(Excerpts from a dataset)
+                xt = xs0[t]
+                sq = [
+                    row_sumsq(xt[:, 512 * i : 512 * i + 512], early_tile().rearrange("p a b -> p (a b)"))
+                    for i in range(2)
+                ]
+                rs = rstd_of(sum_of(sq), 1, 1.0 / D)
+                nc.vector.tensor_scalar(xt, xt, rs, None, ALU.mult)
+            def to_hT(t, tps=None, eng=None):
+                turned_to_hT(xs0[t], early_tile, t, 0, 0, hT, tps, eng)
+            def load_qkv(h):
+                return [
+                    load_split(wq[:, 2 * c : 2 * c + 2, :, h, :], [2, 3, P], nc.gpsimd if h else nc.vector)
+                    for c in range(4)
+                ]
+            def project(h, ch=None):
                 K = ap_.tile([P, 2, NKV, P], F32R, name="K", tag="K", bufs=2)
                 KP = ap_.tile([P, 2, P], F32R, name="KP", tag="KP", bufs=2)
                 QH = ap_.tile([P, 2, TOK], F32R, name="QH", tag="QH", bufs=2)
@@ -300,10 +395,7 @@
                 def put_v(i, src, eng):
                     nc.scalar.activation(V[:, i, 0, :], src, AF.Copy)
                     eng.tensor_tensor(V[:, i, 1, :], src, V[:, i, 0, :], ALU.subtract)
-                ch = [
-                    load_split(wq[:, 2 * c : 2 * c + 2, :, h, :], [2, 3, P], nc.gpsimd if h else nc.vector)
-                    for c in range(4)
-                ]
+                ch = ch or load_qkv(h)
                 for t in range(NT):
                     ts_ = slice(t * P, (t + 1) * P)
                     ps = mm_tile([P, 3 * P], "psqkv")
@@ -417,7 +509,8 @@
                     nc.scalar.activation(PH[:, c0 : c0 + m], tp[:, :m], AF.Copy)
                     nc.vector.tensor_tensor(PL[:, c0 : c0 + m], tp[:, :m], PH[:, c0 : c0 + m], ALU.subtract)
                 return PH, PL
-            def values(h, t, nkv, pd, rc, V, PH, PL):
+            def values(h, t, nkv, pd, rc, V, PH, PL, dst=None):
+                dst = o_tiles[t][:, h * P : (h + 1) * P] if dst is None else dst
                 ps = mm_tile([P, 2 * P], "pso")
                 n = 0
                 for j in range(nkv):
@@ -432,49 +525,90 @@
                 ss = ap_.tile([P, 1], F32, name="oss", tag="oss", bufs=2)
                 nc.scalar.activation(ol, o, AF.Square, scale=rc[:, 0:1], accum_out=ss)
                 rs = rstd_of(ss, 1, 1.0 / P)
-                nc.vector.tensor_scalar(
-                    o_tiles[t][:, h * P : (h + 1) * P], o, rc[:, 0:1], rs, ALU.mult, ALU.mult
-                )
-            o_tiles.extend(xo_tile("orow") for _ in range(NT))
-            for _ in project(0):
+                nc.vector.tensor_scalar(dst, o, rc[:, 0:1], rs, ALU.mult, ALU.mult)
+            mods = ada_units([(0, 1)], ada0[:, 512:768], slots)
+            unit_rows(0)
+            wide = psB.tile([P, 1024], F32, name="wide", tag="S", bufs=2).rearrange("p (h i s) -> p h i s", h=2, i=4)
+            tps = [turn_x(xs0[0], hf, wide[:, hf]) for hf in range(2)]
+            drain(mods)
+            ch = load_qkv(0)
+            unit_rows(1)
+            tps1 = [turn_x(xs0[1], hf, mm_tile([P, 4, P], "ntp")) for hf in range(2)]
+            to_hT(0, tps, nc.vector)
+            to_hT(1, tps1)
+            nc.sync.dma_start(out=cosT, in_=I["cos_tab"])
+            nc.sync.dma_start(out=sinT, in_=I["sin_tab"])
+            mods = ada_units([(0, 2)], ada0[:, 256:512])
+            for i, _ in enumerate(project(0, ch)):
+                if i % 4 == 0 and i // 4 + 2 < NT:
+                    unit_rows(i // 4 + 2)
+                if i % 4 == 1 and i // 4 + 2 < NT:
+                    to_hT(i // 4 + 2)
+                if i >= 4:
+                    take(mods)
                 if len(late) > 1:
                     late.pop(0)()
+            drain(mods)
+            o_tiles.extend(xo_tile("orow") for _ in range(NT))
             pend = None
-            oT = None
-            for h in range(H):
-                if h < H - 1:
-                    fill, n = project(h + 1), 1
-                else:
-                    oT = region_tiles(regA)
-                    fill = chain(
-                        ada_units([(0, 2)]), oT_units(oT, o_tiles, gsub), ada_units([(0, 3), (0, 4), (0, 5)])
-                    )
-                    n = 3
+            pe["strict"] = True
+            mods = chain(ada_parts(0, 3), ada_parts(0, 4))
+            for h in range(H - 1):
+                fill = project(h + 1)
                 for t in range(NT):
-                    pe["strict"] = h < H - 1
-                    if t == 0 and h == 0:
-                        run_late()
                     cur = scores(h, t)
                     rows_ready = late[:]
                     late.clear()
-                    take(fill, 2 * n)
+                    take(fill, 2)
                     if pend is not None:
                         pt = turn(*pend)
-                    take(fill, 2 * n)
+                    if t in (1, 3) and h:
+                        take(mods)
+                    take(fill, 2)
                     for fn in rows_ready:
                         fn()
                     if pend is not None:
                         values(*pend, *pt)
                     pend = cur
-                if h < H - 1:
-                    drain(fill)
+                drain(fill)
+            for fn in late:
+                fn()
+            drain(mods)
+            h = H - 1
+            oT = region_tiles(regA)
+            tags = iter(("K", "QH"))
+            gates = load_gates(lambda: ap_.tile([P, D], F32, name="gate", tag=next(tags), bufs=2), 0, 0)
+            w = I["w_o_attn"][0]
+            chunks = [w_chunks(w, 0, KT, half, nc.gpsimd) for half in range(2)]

[To do]:
Identify each line in the records above containing the word "tags"; copy those lines.

[Response below]:
+            tags = iter(("K", "QH"))
+            gates = load_gates(lambda: ap_.tile([P, D], F32, name="gate", tag=next(tags), bufs=2), 0, 0)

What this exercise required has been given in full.